═══ INFORMATION GIVEN ═══

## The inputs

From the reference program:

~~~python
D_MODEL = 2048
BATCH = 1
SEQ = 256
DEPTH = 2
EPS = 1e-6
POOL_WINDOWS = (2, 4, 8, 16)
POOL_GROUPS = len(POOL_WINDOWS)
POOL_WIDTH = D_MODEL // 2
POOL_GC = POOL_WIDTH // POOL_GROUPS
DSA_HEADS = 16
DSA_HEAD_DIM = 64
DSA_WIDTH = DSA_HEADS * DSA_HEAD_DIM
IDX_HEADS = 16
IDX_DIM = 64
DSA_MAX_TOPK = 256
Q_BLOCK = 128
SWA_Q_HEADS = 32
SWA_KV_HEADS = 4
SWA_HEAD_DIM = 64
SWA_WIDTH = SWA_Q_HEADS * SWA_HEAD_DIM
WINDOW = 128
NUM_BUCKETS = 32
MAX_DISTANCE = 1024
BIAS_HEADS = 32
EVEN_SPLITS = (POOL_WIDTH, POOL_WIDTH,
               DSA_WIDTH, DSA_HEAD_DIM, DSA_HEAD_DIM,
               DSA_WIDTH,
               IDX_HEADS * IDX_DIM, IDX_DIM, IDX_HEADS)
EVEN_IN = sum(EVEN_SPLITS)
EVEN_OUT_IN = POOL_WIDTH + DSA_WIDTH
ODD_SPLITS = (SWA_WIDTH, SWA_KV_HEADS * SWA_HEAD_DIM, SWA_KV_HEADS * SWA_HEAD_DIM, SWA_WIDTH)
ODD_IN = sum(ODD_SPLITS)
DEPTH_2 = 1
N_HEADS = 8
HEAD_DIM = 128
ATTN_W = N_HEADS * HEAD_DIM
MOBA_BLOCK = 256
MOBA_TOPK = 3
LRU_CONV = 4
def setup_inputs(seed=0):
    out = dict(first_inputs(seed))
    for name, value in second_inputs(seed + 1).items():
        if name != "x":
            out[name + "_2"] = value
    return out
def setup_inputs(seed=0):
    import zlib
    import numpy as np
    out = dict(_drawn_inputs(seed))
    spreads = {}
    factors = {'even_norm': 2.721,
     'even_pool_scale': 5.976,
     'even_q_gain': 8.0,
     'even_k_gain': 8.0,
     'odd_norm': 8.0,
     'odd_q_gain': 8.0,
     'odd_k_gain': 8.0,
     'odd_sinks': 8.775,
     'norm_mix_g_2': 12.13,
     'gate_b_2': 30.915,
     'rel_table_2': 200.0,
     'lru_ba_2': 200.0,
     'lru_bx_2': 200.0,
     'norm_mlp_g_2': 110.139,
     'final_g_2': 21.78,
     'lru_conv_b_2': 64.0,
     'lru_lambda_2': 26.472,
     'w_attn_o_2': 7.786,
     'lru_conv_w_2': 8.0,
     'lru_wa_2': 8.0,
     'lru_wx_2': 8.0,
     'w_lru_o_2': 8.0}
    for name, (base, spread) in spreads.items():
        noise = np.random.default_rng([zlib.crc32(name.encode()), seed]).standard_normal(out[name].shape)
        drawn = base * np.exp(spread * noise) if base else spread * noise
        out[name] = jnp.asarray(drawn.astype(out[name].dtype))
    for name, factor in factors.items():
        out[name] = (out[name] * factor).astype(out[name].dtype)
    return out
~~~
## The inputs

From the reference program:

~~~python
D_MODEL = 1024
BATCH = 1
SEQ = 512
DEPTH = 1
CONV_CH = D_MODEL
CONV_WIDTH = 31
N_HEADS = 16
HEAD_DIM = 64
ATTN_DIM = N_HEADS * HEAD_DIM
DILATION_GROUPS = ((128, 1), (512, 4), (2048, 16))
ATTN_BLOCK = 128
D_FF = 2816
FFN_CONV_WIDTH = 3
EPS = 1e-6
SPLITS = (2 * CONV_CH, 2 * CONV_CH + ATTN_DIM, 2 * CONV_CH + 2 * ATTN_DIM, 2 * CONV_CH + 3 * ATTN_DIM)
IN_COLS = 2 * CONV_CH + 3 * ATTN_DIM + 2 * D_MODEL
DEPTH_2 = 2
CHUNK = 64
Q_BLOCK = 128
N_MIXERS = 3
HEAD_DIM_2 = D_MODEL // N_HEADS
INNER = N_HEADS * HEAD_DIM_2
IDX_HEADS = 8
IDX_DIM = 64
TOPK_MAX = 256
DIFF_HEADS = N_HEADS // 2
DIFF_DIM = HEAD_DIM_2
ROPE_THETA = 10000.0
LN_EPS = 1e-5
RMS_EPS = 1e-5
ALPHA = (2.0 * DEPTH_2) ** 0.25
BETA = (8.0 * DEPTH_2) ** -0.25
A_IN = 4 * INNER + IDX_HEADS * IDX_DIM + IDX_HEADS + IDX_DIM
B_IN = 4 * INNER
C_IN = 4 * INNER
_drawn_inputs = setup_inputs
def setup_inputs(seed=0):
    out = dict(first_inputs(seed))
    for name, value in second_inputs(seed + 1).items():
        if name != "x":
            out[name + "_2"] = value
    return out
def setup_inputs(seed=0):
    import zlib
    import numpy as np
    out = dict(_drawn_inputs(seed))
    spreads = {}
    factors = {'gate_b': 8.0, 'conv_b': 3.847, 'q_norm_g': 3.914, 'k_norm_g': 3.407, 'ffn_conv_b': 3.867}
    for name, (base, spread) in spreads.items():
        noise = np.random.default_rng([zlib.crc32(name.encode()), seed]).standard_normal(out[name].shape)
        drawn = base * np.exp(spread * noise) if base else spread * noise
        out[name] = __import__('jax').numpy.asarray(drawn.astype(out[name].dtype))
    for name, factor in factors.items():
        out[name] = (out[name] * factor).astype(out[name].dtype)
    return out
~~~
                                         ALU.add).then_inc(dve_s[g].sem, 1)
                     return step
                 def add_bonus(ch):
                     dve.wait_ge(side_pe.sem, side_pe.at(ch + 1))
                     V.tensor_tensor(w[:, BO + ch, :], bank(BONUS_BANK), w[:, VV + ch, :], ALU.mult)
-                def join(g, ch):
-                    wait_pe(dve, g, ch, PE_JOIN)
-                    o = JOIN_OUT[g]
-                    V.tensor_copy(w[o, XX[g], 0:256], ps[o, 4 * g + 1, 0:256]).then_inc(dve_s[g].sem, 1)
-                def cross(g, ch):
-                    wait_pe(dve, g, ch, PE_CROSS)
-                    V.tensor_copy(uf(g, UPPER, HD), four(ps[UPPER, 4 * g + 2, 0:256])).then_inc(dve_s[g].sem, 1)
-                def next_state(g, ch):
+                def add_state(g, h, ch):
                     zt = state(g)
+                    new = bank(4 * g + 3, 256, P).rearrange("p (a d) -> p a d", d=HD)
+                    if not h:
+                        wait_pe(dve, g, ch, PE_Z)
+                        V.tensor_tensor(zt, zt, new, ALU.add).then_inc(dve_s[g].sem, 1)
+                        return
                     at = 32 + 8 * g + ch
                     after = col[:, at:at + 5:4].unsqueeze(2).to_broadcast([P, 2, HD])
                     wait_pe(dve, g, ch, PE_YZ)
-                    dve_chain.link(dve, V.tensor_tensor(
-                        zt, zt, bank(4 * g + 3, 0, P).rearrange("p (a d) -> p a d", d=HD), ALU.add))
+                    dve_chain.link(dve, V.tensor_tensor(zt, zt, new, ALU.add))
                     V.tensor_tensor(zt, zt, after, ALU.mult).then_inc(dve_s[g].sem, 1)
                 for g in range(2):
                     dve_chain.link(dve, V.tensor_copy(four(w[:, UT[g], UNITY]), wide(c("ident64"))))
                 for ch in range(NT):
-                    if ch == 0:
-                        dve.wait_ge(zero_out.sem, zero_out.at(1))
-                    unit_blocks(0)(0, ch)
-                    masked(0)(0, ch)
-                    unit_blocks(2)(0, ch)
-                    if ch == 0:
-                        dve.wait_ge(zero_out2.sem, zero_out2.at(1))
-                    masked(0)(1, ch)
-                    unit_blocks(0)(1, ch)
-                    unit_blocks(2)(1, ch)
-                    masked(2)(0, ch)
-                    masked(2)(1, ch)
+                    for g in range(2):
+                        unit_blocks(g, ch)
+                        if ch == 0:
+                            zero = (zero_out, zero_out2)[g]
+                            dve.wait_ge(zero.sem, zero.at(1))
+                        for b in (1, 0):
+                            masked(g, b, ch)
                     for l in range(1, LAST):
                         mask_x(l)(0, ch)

═══
═══ INFORMATION GIVEN ═══

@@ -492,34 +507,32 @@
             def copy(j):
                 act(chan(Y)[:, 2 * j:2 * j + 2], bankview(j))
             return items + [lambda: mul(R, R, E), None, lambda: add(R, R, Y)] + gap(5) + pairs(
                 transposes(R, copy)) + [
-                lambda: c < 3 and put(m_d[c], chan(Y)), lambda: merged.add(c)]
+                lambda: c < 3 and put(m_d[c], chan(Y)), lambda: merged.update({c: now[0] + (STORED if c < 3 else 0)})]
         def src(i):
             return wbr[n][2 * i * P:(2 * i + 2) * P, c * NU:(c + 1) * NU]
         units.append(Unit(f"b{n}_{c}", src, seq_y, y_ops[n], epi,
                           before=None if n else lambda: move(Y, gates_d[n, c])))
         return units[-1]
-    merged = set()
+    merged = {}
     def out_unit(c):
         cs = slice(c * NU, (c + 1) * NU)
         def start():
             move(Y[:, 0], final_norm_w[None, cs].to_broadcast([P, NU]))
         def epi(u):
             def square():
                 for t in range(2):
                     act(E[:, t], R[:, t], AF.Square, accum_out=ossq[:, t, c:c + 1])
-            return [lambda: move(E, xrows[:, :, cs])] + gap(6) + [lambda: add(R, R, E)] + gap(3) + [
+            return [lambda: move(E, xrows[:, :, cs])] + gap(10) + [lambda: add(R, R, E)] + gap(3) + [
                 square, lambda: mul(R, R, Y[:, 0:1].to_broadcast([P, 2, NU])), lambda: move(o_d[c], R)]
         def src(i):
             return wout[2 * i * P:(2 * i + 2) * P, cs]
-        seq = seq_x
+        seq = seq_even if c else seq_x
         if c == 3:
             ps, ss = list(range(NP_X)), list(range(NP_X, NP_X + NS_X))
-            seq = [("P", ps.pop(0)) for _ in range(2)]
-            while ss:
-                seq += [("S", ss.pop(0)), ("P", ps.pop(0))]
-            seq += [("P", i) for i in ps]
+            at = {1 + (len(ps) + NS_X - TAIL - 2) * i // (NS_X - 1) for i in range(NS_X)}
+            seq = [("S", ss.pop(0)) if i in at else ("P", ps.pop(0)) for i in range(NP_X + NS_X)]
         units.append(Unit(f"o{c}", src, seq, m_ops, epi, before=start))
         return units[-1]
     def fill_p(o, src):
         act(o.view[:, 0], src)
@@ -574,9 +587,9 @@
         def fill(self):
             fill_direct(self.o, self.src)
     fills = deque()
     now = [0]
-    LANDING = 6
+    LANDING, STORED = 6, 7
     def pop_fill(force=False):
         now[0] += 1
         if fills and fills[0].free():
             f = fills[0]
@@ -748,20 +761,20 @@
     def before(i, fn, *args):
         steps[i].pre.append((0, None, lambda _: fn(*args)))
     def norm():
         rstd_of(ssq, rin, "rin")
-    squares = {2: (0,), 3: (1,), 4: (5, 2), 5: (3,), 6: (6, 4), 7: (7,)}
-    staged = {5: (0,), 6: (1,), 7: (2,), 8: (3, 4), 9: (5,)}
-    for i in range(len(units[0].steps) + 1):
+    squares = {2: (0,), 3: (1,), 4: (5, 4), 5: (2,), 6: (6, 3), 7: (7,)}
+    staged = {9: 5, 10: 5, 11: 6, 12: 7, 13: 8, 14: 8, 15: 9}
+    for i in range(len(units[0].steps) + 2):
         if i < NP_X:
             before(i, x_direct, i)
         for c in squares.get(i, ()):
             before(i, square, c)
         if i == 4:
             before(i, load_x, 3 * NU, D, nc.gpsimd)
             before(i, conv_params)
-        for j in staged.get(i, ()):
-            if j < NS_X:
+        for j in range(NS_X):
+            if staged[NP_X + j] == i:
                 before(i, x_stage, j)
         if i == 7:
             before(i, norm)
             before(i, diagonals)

═══
═══ INFORMATION GIVEN ═══

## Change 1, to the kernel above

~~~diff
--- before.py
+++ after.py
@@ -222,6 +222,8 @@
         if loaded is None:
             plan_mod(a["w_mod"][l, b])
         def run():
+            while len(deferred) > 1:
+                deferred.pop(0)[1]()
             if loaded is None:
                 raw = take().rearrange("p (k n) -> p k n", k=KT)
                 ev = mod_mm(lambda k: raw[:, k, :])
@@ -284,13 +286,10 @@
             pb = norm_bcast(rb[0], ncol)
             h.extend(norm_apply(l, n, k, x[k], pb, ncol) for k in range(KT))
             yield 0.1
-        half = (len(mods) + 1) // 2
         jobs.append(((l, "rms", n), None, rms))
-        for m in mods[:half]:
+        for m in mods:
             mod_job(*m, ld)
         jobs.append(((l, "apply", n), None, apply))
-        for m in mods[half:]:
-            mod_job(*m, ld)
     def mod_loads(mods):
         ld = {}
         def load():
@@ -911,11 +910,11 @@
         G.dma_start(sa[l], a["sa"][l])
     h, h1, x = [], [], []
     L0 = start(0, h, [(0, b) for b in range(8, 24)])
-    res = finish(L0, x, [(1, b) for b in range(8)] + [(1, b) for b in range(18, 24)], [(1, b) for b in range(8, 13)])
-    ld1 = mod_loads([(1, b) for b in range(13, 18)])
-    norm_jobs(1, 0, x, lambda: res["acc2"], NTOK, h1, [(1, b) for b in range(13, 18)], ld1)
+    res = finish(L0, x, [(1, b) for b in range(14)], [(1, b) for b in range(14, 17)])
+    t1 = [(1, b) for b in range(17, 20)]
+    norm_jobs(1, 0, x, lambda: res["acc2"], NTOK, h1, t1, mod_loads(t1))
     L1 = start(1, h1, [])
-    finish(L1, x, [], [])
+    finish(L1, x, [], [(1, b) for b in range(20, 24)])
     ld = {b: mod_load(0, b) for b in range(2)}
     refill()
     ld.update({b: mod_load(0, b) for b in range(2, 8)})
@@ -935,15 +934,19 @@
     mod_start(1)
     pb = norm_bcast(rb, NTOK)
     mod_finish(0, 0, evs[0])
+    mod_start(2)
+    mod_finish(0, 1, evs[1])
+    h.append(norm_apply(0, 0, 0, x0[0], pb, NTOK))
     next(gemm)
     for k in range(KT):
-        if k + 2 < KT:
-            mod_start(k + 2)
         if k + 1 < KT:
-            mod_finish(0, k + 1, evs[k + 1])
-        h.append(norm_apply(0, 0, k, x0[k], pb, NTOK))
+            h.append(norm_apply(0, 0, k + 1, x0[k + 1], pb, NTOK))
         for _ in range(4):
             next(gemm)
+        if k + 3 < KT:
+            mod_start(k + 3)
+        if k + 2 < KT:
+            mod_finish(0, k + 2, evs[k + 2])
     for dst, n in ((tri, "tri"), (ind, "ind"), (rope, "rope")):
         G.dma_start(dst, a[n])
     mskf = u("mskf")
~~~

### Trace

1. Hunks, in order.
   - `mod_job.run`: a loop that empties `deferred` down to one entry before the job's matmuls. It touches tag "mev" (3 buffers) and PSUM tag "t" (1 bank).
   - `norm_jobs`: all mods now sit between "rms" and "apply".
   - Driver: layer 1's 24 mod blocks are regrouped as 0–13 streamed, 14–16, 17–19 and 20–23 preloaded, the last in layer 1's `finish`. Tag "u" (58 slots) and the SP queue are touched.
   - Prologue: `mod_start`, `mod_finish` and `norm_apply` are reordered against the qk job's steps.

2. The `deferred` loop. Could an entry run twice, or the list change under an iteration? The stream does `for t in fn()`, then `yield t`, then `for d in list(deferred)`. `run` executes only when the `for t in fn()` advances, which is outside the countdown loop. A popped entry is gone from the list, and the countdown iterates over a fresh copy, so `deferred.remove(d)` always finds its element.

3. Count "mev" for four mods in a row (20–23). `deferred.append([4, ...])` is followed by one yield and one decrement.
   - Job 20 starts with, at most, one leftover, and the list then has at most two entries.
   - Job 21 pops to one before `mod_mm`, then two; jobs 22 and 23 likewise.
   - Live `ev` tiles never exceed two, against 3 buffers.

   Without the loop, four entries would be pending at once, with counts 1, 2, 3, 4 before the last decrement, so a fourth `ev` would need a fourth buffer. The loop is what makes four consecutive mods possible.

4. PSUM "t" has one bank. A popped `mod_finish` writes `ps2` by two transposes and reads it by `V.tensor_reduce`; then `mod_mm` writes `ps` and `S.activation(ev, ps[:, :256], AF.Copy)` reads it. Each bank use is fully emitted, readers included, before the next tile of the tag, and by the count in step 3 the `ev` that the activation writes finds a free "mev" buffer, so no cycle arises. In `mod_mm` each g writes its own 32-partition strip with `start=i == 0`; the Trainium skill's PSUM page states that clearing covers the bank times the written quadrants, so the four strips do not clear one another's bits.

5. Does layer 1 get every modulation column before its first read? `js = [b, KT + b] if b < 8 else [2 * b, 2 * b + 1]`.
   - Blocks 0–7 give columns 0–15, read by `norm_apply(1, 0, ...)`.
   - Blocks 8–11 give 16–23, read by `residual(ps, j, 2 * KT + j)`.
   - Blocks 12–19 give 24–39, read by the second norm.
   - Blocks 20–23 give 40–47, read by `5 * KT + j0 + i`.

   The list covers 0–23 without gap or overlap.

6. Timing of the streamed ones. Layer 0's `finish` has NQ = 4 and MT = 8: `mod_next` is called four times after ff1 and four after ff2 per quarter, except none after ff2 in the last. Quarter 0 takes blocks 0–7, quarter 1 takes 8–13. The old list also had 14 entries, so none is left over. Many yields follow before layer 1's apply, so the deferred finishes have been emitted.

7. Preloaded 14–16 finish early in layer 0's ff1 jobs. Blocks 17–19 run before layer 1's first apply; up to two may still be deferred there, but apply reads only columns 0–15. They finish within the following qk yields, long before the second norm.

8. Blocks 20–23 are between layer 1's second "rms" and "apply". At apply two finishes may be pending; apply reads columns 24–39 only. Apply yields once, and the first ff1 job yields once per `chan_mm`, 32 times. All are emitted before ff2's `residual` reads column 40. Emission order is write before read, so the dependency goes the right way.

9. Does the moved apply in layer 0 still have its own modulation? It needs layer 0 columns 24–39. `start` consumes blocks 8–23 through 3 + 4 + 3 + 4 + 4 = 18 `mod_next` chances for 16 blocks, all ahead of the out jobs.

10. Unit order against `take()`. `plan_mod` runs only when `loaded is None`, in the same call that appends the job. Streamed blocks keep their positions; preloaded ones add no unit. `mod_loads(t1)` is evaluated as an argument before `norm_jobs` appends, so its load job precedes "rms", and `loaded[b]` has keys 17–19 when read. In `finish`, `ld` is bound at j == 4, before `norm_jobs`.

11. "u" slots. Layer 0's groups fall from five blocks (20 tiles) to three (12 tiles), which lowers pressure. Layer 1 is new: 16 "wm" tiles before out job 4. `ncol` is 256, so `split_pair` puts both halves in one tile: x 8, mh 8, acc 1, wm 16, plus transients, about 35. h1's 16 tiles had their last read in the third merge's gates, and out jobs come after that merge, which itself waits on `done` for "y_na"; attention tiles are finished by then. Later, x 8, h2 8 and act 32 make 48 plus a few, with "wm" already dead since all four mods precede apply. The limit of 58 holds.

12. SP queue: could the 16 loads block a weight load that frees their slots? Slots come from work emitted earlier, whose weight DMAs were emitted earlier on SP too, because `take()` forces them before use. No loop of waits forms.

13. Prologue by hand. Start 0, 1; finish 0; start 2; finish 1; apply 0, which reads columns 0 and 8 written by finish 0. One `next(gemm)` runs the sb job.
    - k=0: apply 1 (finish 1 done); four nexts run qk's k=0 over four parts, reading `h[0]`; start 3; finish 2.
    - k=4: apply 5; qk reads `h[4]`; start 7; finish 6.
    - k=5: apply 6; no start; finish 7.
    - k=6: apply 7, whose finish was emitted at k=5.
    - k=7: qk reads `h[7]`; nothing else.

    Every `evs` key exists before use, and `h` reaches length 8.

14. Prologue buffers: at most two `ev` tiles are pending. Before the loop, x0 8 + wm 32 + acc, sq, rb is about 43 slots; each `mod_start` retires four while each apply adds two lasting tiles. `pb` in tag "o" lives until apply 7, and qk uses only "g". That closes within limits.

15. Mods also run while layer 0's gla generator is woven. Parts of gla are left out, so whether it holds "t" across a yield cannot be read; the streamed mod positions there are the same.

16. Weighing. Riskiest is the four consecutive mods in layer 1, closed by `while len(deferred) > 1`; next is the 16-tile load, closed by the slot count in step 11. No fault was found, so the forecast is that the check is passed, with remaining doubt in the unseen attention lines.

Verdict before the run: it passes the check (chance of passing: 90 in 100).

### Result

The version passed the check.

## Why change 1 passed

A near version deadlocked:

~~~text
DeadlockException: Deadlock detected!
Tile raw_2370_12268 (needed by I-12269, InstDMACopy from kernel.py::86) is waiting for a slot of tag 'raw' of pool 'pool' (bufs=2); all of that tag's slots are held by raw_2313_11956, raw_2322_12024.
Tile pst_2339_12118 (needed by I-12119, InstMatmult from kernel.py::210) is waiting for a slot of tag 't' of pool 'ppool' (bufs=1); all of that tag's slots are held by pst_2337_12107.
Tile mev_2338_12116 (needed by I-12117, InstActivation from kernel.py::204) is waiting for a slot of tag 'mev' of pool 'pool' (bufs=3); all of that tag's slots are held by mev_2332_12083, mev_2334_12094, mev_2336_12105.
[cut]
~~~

═══

## WORK TO BE COMPLETED:
Word for word, restate the lines above from the line containing "n), None, rms))" through the line containing "all mods now", with both included and nothing else.

## RESULT OF THIS EXERCISE:
         jobs.append(((l, "rms", n), None, rms))
-        for m in mods[:half]:
+        for m in mods:
             mod_job(*m, ld)
         jobs.append(((l, "apply", n), None, apply))
-        for m in mods[half:]:
-            mod_job(*m, ld)
     def mod_loads(mods):
         ld = {}
         def load():
@@ -911,11 +910,11 @@
         G.dma_start(sa[l], a["sa"][l])
     h, h1, x = [], [], []
     L0 = start(0, h, [(0, b) for b in range(8, 24)])
-    res = finish(L0, x, [(1, b) for b in range(8)] + [(1, b) for b in range(18, 24)], [(1, b) for b in range(8, 13)])
-    ld1 = mod_loads([(1, b) for b in range(13, 18)])
-    norm_jobs(1, 0, x, lambda: res["acc2"], NTOK, h1, [(1, b) for b in range(13, 18)], ld1)
+    res = finish(L0, x, [(1, b) for b in range(14)], [(1, b) for b in range(14, 17)])
+    t1 = [(1, b) for b in range(17, 20)]
+    norm_jobs(1, 0, x, lambda: res["acc2"], NTOK, h1, t1, mod_loads(t1))
     L1 = start(1, h1, [])
-    finish(L1, x, [], [])
+    finish(L1, x, [], [(1, b) for b in range(20, 24)])
     ld = {b: mod_load(0, b) for b in range(2)}
     refill()
     ld.update({b: mod_load(0, b) for b in range(2, 8)})
@@ -935,15 +934,19 @@
     mod_start(1)
     pb = norm_bcast(rb, NTOK)
     mod_finish(0, 0, evs[0])
+    mod_start(2)
+    mod_finish(0, 1, evs[1])
+    h.append(norm_apply(0, 0, 0, x0[0], pb, NTOK))
     next(gemm)
     for k in range(KT):
-        if k + 2 < KT:
-            mod_start(k + 2)
         if k + 1 < KT:
-            mod_finish(0, k + 1, evs[k + 1])
-        h.append(norm_apply(0, 0, k, x0[k], pb, NTOK))
+            h.append(norm_apply(0, 0, k + 1, x0[k + 1], pb, NTOK))
         for _ in range(4):
             next(gemm)
+        if k + 3 < KT:
+            mod_start(k + 3)
+        if k + 2 < KT:
+            mod_finish(0, k + 2, evs[k + 2])
     for dst, n in ((tri, "tri"), (ind, "ind"), (rope, "rope")):
         G.dma_start(dst, a[n])
     mskf = u("mskf")
~~~

### Trace

1. Hunks, in order.
   - `mod_job.run`: a loop that empties `deferred` down to one entry before the job's matmuls. It touches tag "mev" (3 buffers) and PSUM tag "t" (1 bank).
   - `norm_jobs`: all mods now sit between "rms" and "apply".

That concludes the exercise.